## Work to complete
Taking the line that contains "BETA = (8 * DEPTH_2) ** -0.25" as the first, copy exactly every line through the last line of the records, and nothing else.

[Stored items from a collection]
○ ○ ○ ○

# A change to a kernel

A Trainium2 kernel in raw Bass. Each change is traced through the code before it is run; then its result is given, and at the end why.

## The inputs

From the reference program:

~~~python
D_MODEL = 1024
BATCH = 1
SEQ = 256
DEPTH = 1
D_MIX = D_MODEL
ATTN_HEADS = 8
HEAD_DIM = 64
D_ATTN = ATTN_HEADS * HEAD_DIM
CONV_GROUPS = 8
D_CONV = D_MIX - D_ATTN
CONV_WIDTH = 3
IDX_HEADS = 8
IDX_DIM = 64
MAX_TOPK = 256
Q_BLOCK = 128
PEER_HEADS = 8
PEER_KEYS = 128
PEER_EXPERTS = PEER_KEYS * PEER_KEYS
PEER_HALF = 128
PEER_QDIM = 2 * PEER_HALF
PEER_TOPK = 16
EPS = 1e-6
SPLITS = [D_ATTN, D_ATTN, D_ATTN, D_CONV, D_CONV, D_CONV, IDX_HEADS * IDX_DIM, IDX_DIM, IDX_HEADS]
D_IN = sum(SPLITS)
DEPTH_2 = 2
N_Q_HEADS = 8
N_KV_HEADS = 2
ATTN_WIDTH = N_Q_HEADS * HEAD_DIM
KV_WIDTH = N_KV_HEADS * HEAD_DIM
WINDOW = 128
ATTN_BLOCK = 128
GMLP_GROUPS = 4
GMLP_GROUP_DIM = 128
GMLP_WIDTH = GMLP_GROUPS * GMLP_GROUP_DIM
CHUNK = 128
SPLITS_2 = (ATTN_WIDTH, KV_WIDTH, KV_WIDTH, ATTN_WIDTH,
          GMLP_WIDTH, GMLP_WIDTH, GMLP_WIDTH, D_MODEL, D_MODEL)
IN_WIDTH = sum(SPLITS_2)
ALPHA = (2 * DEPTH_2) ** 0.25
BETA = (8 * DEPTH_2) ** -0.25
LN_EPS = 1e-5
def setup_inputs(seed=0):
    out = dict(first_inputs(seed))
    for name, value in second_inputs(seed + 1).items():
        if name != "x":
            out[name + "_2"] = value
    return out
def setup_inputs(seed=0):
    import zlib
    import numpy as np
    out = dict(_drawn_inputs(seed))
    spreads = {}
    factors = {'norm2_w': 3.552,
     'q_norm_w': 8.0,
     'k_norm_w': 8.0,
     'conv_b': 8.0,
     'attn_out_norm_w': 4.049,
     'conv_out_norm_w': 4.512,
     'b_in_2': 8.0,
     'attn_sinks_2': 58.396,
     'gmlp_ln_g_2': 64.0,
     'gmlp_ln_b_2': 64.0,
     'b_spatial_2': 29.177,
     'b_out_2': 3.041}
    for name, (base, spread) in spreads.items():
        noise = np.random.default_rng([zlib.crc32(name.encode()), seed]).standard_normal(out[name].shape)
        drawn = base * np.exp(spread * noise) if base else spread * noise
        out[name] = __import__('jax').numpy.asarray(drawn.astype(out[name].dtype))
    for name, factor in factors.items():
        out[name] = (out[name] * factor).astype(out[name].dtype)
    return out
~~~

○ ○ ○ ○

## Response to the exercise
BETA = (8 * DEPTH_2) ** -0.25
LN_EPS = 1e-5
def setup_inputs(seed=0):
    out = dict(first_inputs(seed))
    for name, value in second_inputs(seed + 1).items():
        if name != "x":
            out[name + "_2"] = value
    return out
def setup_inputs(seed=0):
    import zlib
    import numpy as np
    out = dict(_drawn_inputs(seed))
    spreads = {}
    factors = {'norm2_w': 3.552,
     'q_norm_w': 8.0,
     'k_norm_w': 8.0,
     'conv_b': 8.0,
     'attn_out_norm_w': 4.049,
     'conv_out_norm_w': 4.512,
     'b_in_2': 8.0,
     'attn_sinks_2': 58.396,
     'gmlp_ln_g_2': 64.0,
     'gmlp_ln_b_2': 64.0,
     'b_spatial_2': 29.177,
     'b_out_2': 3.041}
    for name, (base, spread) in spreads.items():
        noise = np.random.default_rng([zlib.crc32(name.encode()), seed]).standard_normal(out[name].shape)
        drawn = base * np.exp(spread * noise) if base else spread * noise
        out[name] = __import__('jax').numpy.asarray(drawn.astype(out[name].dtype))
    for name, factor in factors.items():
        out[name] = (out[name] * factor).astype(out[name].dtype)
    return out
~~~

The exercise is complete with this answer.